● INFORMATION SUPPLIED:
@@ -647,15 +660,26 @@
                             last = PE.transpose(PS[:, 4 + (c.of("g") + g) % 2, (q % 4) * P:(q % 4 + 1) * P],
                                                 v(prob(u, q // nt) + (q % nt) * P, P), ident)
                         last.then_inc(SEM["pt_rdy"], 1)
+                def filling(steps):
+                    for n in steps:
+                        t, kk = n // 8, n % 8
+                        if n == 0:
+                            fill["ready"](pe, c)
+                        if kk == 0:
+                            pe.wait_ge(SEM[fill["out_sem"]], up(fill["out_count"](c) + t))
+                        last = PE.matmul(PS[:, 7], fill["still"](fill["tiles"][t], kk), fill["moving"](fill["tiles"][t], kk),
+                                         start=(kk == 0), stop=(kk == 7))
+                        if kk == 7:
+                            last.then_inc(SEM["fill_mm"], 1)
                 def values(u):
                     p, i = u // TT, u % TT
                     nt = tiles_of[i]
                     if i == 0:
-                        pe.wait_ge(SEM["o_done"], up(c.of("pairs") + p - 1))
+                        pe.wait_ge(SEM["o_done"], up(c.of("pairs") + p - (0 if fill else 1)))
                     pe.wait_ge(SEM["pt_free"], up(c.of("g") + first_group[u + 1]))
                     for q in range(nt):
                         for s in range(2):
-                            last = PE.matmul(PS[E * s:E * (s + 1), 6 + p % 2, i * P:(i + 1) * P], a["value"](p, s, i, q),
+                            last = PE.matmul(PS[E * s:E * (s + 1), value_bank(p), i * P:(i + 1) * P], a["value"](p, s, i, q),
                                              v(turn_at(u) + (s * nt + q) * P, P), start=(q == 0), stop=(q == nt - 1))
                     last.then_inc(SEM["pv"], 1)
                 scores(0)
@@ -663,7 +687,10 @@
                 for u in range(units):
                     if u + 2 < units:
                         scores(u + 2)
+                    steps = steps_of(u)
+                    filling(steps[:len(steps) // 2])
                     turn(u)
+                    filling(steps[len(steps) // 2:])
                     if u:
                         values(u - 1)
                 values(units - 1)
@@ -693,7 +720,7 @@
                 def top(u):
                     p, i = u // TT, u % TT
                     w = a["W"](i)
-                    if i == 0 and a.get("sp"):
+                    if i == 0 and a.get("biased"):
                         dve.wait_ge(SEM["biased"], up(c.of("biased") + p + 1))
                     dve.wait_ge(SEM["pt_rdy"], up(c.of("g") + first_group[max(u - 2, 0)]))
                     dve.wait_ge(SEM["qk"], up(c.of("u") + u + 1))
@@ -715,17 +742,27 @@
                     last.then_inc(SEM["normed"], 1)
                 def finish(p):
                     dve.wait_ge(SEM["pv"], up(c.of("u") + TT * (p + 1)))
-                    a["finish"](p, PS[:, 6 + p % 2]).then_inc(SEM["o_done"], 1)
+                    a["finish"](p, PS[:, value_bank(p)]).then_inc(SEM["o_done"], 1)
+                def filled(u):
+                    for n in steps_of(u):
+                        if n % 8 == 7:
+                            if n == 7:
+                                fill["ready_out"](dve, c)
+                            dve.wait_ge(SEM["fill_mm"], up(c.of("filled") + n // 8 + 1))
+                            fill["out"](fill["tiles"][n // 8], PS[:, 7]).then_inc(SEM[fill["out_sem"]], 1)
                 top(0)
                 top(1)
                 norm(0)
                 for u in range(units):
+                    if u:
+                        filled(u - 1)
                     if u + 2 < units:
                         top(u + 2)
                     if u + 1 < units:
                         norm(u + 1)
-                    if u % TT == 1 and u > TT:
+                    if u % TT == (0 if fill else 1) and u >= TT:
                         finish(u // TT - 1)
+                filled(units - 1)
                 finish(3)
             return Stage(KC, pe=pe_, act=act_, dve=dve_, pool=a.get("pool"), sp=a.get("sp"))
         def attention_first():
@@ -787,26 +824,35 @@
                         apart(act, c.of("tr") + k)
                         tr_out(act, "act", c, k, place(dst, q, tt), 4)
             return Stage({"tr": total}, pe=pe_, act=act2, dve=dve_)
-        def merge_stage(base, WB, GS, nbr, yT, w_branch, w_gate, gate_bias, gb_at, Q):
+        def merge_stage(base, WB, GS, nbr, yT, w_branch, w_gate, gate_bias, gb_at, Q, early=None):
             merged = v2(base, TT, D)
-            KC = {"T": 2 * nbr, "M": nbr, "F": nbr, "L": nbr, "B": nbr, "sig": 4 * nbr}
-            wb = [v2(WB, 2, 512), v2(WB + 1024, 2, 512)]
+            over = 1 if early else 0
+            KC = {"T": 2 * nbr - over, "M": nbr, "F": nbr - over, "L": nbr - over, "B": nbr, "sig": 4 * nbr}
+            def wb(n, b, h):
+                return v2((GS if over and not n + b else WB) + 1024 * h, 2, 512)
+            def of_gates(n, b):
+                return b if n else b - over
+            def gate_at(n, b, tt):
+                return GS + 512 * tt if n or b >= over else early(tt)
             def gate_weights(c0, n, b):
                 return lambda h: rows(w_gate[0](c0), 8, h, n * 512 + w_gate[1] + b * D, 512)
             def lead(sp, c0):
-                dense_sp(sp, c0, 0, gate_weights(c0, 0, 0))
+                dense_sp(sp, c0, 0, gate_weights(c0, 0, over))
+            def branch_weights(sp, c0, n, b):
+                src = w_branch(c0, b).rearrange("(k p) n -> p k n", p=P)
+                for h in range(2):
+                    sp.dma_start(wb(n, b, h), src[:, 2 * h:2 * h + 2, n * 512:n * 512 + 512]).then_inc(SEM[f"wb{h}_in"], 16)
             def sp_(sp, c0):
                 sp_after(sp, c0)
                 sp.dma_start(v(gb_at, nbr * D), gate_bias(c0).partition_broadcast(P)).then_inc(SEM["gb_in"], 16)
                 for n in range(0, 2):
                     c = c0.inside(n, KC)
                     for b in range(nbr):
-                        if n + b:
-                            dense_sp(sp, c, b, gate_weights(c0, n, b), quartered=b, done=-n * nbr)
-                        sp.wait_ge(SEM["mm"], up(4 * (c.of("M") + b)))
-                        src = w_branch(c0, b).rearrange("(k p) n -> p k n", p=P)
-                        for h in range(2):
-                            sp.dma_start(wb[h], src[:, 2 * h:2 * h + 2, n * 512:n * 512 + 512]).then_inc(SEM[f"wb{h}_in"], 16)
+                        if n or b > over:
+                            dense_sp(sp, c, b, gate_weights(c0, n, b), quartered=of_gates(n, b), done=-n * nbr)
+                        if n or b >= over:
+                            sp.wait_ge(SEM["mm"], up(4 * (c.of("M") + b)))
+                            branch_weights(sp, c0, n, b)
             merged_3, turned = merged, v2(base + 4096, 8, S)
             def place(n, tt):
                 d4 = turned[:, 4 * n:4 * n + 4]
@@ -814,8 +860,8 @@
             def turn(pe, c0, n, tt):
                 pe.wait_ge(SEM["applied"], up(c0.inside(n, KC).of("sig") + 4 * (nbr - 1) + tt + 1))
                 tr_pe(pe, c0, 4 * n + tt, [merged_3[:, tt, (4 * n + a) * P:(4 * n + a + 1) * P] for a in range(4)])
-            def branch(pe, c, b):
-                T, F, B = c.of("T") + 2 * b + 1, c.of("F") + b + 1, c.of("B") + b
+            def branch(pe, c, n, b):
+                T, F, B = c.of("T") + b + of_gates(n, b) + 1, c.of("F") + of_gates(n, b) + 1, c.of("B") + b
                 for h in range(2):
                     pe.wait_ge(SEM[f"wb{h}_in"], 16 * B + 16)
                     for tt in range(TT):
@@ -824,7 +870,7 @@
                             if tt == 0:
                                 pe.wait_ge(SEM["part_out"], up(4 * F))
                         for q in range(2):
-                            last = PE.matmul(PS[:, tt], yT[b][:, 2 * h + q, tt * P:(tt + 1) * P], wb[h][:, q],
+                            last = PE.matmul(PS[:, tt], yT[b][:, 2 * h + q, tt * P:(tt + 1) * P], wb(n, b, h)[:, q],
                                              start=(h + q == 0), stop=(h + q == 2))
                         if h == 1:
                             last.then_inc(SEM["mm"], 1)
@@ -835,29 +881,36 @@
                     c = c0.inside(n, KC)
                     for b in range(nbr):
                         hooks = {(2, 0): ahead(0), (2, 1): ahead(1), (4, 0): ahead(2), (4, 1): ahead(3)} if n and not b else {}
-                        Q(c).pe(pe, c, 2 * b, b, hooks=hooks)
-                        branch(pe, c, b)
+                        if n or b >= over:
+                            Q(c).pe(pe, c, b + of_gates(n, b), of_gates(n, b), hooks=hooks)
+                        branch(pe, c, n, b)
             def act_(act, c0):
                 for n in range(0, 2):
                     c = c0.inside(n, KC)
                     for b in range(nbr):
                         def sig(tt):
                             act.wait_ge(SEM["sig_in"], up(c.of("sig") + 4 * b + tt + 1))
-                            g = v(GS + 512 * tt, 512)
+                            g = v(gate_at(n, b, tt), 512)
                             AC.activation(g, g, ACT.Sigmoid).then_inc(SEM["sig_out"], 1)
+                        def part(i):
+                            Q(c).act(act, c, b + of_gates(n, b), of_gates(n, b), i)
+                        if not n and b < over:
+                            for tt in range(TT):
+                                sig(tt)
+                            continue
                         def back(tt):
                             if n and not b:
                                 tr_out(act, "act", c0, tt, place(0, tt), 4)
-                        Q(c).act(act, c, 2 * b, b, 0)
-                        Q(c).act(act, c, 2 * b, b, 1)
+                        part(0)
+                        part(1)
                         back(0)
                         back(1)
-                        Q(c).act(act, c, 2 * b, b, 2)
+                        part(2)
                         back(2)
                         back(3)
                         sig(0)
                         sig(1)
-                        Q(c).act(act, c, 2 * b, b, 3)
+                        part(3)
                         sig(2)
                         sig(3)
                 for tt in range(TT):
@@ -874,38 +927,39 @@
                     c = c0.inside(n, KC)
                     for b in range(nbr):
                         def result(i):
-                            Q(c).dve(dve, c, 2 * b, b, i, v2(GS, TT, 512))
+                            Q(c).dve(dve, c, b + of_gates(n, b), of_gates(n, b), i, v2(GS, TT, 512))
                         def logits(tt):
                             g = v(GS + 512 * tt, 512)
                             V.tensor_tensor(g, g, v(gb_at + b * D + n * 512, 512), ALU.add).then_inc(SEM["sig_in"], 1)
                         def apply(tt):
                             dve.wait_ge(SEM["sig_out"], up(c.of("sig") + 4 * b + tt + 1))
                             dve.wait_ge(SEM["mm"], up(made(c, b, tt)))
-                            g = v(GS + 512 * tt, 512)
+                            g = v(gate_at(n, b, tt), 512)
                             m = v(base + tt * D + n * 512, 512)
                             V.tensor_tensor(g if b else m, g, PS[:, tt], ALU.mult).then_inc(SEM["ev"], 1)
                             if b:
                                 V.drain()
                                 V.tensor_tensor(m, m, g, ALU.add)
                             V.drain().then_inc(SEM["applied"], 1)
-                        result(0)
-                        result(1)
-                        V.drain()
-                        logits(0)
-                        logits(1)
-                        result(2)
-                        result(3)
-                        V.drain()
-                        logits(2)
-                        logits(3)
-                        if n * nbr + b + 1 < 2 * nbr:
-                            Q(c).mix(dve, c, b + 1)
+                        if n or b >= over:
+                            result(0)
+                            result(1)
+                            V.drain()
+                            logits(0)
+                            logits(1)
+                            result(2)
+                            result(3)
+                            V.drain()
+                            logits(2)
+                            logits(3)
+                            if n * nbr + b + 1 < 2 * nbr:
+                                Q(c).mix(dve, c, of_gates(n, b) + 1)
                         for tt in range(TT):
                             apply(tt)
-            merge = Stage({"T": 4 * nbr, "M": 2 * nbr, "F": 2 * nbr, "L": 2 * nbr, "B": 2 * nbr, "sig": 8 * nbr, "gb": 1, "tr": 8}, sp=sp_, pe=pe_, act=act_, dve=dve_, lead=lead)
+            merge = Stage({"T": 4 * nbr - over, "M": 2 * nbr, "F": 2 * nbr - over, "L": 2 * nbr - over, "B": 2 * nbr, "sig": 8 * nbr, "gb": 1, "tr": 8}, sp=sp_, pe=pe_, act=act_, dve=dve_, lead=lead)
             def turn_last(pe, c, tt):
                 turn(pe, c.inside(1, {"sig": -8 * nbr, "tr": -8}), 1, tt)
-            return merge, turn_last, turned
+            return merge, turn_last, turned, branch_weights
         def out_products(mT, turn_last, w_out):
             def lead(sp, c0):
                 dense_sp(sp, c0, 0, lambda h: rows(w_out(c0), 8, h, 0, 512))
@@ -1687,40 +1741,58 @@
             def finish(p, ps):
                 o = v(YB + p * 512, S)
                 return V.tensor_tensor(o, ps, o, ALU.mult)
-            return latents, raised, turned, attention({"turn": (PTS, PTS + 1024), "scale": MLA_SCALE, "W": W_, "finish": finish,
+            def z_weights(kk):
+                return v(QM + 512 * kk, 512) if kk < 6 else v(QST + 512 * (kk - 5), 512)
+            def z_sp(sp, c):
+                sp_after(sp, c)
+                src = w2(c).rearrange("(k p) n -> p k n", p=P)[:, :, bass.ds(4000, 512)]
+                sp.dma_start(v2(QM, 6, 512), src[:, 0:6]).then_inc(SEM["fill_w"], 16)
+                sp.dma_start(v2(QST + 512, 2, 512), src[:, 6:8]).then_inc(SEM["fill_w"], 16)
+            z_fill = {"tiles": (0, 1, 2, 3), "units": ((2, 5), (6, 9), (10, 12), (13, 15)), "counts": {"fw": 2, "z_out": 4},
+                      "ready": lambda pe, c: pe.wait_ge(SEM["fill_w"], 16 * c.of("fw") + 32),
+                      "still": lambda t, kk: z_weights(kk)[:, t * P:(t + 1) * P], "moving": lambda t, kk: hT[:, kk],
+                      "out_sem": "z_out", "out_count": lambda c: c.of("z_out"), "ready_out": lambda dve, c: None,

● TO DO: Lines holding "applied" are the ones to copy; find all of them in the listing.

● RESULT:
                 pe.wait_ge(SEM["applied"], up(c0.inside(n, KC).of("sig") + 4 * (nbr - 1) + tt + 1))
                             V.drain().then_inc(SEM["applied"], 1)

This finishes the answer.